About this task: In the listing below, the lines starting with the line with "the last row." and going on through the line with "goes from 4" are to be reproduced exactly, and only those.

Data under study:
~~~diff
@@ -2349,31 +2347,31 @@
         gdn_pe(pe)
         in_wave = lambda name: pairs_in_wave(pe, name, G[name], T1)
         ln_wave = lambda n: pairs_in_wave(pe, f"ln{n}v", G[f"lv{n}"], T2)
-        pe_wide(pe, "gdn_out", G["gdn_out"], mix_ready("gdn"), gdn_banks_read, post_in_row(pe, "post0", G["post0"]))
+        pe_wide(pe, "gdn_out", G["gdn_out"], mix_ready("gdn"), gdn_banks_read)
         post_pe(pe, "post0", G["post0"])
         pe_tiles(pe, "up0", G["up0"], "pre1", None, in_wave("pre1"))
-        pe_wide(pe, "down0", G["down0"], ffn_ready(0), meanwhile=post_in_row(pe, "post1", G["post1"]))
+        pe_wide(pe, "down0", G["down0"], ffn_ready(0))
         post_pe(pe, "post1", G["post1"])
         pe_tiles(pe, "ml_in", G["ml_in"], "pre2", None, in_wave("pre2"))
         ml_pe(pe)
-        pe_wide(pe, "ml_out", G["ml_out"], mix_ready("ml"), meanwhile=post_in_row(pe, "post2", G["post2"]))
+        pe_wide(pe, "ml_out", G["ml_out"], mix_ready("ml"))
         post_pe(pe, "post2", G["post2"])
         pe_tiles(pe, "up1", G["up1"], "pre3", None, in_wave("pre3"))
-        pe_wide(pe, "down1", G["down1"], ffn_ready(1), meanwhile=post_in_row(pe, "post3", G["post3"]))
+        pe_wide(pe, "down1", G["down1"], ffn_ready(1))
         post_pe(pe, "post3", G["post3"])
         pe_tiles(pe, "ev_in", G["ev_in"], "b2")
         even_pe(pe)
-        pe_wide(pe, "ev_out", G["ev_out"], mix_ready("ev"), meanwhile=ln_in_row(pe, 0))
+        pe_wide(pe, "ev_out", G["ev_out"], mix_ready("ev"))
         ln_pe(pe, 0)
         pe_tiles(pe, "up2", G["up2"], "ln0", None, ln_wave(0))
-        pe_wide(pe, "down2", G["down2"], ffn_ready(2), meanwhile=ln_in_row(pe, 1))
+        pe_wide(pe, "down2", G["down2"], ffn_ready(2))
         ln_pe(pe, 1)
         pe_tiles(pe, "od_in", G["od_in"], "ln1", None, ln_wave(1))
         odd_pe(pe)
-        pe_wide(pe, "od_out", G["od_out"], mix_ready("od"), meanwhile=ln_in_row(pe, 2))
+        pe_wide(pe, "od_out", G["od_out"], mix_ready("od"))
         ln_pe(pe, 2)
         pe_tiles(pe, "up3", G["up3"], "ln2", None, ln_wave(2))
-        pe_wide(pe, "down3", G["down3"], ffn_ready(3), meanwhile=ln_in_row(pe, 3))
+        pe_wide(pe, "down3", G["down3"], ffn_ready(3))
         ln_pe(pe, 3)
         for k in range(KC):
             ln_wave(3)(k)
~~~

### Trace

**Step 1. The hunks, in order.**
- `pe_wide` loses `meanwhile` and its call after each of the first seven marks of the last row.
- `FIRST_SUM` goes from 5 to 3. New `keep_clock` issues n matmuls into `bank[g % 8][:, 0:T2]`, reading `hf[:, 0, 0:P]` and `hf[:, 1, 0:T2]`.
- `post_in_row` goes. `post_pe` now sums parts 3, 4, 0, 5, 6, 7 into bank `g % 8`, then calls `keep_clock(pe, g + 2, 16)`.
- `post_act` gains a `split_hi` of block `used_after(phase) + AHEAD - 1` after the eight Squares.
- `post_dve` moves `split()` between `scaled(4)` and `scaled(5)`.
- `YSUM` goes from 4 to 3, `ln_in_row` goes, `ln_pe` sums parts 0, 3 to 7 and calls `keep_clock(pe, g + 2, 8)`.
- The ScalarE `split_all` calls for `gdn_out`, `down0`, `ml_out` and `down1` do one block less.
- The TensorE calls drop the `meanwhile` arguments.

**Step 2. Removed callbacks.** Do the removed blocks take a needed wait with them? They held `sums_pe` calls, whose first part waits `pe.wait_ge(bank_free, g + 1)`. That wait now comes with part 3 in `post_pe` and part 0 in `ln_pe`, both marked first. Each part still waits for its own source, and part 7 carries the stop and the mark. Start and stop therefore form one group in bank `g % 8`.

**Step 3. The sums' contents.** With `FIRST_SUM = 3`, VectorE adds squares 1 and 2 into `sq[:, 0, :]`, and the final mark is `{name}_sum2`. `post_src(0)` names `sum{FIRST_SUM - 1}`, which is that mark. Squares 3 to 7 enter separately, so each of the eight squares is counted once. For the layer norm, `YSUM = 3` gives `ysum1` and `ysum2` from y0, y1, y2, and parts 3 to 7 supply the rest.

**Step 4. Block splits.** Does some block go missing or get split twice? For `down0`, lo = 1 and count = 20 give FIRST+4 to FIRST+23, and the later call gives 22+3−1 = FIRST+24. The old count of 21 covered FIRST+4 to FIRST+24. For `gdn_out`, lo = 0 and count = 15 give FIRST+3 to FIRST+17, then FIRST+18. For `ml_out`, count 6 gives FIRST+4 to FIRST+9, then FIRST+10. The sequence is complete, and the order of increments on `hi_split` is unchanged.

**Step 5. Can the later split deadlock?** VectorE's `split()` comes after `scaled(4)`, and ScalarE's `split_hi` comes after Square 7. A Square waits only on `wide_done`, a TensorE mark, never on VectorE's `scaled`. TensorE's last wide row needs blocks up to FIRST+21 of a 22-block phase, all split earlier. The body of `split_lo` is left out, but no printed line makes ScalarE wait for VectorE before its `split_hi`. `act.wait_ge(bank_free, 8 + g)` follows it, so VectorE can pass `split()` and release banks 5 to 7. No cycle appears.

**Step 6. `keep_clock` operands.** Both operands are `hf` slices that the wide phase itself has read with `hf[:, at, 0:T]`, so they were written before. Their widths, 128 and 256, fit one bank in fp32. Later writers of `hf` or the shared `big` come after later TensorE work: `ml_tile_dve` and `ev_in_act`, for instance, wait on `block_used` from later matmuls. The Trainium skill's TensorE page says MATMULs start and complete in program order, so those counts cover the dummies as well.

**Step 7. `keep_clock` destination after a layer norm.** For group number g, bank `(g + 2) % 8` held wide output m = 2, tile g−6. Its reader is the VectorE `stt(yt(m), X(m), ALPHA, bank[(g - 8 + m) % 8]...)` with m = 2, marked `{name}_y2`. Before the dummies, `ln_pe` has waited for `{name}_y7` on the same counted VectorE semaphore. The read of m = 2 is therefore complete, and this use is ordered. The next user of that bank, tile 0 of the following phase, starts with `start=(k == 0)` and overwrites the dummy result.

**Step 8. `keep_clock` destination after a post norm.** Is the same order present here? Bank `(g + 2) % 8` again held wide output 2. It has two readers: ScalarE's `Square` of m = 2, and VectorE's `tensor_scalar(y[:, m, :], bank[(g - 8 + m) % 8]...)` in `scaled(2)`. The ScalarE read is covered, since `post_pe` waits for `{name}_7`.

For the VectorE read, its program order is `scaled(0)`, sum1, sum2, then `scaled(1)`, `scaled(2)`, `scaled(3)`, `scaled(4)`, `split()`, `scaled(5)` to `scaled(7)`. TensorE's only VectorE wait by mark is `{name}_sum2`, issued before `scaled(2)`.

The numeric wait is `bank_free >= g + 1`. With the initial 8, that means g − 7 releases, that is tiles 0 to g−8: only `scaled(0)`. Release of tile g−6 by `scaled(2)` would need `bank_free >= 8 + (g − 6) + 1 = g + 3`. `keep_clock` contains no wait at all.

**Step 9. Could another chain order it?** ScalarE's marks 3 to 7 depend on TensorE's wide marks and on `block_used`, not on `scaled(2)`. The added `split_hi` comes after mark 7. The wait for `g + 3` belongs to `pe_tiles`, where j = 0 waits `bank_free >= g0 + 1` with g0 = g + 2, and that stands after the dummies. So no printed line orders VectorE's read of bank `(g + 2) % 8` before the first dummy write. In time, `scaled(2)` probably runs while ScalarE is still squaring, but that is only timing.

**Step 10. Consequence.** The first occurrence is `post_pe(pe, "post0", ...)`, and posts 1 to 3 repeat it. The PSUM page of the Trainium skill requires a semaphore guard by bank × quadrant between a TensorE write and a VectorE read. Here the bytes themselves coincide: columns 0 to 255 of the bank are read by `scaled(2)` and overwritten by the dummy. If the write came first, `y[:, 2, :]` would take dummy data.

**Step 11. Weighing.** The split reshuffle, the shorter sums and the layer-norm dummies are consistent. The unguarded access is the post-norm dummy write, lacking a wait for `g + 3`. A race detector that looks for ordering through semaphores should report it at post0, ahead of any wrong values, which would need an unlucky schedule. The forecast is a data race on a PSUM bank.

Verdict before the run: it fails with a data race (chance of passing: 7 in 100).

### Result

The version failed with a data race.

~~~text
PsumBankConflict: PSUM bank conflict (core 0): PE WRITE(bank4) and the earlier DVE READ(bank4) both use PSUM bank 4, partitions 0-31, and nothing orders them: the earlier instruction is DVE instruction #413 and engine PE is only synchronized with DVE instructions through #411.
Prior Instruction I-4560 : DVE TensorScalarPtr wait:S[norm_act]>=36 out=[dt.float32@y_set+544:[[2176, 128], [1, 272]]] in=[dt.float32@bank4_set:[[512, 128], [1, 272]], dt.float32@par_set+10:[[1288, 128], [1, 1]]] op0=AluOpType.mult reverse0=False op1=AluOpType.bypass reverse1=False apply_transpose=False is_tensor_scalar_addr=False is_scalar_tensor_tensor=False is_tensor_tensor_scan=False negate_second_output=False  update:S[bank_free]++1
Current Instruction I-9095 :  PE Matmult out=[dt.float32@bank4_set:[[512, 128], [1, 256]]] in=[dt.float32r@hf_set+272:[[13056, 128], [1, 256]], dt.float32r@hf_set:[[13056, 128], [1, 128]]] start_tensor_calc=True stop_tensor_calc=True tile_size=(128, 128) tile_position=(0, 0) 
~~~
...
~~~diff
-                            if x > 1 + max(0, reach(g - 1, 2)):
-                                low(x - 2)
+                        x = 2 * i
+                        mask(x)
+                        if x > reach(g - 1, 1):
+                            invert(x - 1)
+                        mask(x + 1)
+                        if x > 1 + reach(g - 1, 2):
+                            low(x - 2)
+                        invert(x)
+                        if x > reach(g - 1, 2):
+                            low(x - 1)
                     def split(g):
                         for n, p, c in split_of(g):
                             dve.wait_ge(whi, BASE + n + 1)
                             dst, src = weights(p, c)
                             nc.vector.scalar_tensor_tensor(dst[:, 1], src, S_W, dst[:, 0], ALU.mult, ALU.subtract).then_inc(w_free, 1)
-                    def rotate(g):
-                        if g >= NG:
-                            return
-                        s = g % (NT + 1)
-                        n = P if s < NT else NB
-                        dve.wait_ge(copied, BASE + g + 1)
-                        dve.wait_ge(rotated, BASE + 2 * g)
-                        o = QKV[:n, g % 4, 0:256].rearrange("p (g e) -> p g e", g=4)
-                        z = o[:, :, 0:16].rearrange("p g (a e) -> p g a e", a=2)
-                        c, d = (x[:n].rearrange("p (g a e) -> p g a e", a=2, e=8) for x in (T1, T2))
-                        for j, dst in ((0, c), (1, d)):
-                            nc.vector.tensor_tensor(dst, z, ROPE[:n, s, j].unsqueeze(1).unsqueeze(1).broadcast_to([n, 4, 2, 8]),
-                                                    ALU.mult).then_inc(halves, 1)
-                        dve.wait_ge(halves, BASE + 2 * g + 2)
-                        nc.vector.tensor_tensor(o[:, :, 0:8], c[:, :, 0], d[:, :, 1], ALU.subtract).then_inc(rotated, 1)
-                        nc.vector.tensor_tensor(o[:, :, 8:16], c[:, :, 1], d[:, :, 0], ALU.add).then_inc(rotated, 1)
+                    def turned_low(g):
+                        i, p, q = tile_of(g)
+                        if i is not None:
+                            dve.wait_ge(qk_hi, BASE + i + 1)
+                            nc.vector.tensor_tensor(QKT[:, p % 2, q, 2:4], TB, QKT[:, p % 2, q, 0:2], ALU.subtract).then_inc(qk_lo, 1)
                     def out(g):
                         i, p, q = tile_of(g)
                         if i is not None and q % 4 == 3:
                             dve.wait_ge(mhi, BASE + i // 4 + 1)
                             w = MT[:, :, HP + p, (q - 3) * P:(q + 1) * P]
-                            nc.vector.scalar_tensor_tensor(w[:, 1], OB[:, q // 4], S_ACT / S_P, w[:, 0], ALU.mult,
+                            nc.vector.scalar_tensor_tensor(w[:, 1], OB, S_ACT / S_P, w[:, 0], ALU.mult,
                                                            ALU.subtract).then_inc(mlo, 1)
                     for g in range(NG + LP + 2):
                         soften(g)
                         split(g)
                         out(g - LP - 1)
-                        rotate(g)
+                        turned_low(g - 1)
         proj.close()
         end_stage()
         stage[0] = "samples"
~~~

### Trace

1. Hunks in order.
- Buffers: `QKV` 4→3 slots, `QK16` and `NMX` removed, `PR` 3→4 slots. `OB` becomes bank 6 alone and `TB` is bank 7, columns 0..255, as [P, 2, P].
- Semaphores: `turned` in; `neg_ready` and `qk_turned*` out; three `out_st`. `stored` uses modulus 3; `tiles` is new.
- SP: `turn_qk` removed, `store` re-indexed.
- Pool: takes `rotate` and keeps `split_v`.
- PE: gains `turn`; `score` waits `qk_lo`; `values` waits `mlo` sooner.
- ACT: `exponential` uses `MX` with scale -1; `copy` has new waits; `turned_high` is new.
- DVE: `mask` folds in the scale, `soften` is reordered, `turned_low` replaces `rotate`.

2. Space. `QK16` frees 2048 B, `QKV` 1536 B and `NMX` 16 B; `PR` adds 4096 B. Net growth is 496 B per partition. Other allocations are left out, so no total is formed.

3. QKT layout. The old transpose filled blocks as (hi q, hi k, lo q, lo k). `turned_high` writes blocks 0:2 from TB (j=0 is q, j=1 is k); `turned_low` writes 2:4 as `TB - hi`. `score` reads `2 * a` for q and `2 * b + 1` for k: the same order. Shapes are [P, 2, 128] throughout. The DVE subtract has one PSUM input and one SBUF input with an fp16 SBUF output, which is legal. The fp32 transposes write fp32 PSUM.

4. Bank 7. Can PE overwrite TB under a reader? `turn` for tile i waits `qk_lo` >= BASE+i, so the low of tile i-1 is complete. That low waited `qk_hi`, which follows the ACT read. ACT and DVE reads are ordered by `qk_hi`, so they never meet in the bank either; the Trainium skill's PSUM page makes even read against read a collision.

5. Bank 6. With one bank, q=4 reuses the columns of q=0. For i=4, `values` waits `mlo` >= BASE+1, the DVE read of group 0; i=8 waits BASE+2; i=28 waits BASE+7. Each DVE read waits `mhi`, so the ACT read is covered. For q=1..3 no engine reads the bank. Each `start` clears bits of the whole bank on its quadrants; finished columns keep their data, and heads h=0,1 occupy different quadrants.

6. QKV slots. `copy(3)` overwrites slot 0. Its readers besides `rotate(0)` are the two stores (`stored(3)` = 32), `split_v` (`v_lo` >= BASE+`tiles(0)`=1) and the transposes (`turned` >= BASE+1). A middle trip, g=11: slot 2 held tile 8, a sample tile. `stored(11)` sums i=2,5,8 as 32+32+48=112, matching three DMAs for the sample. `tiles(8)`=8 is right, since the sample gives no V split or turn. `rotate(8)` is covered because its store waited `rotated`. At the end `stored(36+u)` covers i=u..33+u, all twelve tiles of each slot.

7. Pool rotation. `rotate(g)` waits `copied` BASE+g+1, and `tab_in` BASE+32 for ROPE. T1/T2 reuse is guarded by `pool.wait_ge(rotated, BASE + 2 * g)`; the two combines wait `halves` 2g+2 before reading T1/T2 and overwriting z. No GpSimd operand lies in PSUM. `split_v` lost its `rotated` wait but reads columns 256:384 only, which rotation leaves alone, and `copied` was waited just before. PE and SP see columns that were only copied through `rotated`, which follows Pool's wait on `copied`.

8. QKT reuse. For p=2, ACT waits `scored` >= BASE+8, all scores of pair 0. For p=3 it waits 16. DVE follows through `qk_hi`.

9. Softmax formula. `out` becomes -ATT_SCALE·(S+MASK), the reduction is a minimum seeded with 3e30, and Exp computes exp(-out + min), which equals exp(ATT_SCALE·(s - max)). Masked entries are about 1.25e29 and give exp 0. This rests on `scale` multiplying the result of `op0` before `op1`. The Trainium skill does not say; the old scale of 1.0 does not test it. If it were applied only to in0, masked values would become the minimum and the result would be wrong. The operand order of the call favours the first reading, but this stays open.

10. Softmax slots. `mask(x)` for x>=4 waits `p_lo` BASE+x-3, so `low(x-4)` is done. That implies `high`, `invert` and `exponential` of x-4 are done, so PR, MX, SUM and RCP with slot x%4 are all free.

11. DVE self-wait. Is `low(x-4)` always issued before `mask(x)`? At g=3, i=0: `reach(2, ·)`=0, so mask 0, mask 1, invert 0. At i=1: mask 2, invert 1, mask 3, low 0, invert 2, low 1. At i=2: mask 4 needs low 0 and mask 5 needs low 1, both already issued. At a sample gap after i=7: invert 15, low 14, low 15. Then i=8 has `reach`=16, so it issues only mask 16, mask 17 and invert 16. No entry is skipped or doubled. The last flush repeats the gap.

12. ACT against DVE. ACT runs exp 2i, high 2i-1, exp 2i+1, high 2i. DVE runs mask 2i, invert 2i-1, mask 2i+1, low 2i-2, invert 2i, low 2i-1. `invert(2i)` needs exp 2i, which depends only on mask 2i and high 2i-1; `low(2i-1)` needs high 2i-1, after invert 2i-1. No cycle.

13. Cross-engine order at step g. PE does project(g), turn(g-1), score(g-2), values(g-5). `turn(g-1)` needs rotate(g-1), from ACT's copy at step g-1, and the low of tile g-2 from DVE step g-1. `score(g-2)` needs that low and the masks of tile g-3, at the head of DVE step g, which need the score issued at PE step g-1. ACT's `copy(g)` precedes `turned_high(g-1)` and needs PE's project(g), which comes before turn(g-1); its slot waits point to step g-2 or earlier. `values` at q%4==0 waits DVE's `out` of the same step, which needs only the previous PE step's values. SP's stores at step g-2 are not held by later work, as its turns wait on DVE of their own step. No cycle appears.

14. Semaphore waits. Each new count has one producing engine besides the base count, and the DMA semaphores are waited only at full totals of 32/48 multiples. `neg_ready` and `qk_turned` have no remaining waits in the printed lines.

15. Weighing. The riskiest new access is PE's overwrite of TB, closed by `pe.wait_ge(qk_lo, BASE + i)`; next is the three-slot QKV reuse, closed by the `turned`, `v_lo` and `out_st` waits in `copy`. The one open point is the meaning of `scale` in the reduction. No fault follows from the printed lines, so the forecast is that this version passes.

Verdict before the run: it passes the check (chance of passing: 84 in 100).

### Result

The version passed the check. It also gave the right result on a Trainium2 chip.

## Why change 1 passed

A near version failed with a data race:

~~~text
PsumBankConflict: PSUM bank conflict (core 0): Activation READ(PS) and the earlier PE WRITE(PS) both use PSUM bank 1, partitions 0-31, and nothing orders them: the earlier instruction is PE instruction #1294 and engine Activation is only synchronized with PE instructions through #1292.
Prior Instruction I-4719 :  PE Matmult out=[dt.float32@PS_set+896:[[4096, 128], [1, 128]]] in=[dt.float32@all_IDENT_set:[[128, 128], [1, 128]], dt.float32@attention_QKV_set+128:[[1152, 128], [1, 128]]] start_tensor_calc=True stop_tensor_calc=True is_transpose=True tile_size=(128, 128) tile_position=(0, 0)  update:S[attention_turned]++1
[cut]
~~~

Solution below:
- `pe_wide` loses `meanwhile` and its call after each of the first seven marks of the last row.
- `FIRST_SUM` goes from 5 to 3. New `keep_clock` issues n matmuls into `bank[g % 8][:, 0:T2]`, reading `hf[:, 0, 0:P]` and `hf[:, 1, 0:T2]`.
- `post_in_row` goes. `post_pe` now sums parts 3, 4, 0, 5, 6, 7 into bank `g % 8`, then calls `keep_clock(pe, g + 2, 16)`.
- `post_act` gains a `split_hi` of block `used_after(phase) + AHEAD - 1` after the eight Squares.
- `post_dve` moves `split()` between `scaled(4)` and `scaled(5)`.
- `YSUM` goes from 4 to 3, `ln_in_row` goes, `ln_pe` sums parts 0, 3 to 7 and calls `keep_clock(pe, g + 2, 8)`.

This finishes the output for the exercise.